*Records to use*.

* * * *

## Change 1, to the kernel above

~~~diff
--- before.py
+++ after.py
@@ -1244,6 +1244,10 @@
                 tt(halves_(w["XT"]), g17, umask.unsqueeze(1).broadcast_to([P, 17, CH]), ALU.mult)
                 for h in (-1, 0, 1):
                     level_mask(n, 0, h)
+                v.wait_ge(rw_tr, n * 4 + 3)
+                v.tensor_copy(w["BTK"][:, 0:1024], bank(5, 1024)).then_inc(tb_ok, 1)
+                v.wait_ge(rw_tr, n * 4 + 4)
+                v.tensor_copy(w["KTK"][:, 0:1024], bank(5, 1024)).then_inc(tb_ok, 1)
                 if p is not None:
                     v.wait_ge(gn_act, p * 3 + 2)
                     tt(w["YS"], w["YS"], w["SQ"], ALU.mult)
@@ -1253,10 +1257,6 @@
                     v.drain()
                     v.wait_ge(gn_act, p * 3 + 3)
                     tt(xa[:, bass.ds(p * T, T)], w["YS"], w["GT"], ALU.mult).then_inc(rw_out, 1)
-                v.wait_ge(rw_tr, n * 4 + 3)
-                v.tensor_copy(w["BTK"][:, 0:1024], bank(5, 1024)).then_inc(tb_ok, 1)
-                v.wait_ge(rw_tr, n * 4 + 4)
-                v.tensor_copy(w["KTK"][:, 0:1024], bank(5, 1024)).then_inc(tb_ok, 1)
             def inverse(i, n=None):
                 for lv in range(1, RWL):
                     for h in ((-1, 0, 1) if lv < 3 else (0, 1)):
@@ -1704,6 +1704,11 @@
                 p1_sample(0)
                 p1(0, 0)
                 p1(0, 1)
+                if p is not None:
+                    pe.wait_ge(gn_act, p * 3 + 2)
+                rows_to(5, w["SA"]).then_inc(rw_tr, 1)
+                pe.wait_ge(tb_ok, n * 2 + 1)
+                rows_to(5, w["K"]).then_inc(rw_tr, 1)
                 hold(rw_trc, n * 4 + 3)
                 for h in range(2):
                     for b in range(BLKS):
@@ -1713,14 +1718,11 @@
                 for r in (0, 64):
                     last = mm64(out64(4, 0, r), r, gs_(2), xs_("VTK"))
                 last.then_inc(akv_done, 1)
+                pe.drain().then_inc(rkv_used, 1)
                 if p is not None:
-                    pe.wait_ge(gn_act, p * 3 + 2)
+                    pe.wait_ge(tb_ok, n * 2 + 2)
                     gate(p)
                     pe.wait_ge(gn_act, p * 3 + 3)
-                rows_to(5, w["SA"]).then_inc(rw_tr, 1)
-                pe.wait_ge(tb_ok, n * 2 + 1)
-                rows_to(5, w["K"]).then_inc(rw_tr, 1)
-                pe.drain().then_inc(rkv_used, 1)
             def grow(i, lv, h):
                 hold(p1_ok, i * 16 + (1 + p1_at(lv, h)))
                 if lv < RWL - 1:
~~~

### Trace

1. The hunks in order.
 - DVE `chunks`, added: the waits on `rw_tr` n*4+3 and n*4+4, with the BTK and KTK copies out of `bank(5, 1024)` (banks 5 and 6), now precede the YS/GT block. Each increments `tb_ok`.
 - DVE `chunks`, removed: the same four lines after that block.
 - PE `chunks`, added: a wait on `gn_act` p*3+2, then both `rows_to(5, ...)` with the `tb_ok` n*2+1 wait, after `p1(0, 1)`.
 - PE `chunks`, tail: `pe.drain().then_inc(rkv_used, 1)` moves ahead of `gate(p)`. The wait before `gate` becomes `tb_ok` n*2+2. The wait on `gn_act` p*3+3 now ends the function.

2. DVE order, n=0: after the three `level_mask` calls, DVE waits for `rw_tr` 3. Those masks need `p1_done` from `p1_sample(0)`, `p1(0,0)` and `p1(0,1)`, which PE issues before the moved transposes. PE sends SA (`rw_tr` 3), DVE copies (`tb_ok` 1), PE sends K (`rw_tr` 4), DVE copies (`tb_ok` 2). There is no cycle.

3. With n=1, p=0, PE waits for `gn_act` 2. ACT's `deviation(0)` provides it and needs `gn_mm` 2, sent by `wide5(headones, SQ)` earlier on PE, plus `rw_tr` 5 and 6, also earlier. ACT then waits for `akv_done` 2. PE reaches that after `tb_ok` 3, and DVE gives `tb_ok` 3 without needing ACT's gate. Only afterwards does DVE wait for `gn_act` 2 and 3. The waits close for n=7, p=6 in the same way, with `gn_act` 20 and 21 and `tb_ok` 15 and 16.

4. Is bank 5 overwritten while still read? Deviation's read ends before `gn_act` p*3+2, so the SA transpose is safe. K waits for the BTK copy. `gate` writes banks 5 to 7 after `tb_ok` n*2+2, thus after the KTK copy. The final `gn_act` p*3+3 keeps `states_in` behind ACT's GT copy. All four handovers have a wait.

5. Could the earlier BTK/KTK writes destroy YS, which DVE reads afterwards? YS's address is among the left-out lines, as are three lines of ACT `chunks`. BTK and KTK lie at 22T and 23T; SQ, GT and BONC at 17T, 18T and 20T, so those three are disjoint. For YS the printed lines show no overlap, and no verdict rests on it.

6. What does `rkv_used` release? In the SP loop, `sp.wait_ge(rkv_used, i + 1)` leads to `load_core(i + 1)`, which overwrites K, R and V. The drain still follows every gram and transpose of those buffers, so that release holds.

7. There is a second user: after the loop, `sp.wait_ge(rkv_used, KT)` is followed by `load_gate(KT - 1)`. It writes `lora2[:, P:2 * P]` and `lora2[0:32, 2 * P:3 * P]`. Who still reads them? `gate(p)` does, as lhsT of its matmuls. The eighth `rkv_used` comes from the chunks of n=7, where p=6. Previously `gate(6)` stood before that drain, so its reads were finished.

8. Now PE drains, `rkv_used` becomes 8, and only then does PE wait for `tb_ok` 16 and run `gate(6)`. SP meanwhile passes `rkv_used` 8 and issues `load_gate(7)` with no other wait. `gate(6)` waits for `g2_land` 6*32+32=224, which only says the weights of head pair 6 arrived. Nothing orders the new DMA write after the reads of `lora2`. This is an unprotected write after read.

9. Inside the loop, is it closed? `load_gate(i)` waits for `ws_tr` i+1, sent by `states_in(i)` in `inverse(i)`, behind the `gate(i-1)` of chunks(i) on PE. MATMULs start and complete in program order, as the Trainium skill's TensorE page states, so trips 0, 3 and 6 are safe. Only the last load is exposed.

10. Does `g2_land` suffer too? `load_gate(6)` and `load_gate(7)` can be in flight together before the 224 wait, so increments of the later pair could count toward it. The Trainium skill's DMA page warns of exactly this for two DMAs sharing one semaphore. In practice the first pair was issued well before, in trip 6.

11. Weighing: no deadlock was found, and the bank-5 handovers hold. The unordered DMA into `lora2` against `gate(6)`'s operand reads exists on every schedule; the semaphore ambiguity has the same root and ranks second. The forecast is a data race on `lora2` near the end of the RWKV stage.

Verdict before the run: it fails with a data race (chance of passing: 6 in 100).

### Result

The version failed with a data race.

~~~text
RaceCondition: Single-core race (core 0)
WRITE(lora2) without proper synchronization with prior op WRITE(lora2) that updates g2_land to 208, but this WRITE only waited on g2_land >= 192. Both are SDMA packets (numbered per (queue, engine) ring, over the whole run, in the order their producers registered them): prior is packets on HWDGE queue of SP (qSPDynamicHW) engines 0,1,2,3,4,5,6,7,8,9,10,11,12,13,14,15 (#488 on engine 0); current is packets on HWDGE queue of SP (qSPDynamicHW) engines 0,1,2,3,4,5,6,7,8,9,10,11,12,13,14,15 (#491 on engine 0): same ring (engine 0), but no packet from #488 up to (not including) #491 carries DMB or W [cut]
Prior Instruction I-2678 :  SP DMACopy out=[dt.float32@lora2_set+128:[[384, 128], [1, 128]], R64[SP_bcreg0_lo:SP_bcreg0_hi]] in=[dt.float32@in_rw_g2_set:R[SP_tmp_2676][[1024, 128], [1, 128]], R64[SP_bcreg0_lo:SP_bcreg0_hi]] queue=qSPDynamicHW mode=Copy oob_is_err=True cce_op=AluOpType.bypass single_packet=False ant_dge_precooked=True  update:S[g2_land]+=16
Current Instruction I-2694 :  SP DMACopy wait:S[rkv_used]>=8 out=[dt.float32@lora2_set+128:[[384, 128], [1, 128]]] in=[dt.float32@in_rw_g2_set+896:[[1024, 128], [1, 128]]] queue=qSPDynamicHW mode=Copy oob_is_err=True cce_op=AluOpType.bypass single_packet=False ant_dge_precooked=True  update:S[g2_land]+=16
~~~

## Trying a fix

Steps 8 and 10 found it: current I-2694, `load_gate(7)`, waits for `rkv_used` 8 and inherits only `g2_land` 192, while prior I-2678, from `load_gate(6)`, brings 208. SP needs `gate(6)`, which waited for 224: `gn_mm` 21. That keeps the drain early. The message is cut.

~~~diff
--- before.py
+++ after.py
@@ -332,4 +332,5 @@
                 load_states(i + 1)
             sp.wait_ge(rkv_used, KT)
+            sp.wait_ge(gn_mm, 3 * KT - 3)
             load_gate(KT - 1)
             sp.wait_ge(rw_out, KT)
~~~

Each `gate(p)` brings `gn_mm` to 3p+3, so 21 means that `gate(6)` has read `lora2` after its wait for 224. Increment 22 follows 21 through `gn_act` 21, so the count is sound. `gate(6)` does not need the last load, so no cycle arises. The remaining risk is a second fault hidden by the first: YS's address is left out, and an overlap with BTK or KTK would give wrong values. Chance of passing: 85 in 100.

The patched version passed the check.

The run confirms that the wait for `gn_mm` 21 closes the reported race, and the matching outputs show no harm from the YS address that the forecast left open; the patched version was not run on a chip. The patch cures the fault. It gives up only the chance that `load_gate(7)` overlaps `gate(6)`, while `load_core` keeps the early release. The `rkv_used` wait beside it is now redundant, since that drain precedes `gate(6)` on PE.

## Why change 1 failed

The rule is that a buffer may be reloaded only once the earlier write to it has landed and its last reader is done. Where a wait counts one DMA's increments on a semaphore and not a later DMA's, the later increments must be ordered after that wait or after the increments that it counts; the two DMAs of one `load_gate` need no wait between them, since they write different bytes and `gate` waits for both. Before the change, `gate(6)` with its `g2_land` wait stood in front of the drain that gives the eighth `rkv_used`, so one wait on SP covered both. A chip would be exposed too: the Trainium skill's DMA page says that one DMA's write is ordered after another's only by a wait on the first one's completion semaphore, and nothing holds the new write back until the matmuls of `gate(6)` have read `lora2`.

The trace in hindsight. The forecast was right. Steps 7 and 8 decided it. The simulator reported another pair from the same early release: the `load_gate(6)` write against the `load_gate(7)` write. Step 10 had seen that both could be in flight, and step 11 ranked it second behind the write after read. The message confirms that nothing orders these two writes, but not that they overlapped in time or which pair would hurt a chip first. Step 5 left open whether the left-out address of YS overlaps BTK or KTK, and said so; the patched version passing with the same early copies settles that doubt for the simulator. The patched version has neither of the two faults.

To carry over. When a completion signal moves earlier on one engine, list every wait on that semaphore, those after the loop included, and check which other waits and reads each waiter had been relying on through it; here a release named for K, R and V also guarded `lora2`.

* * * *

*Problem to work on*. Whenever "range" occurs in a line of the entries, copy that line.

*Solution to this problem*.
                 for lv in range(1, RWL):
                 for h in range(2):
                     for b in range(BLKS):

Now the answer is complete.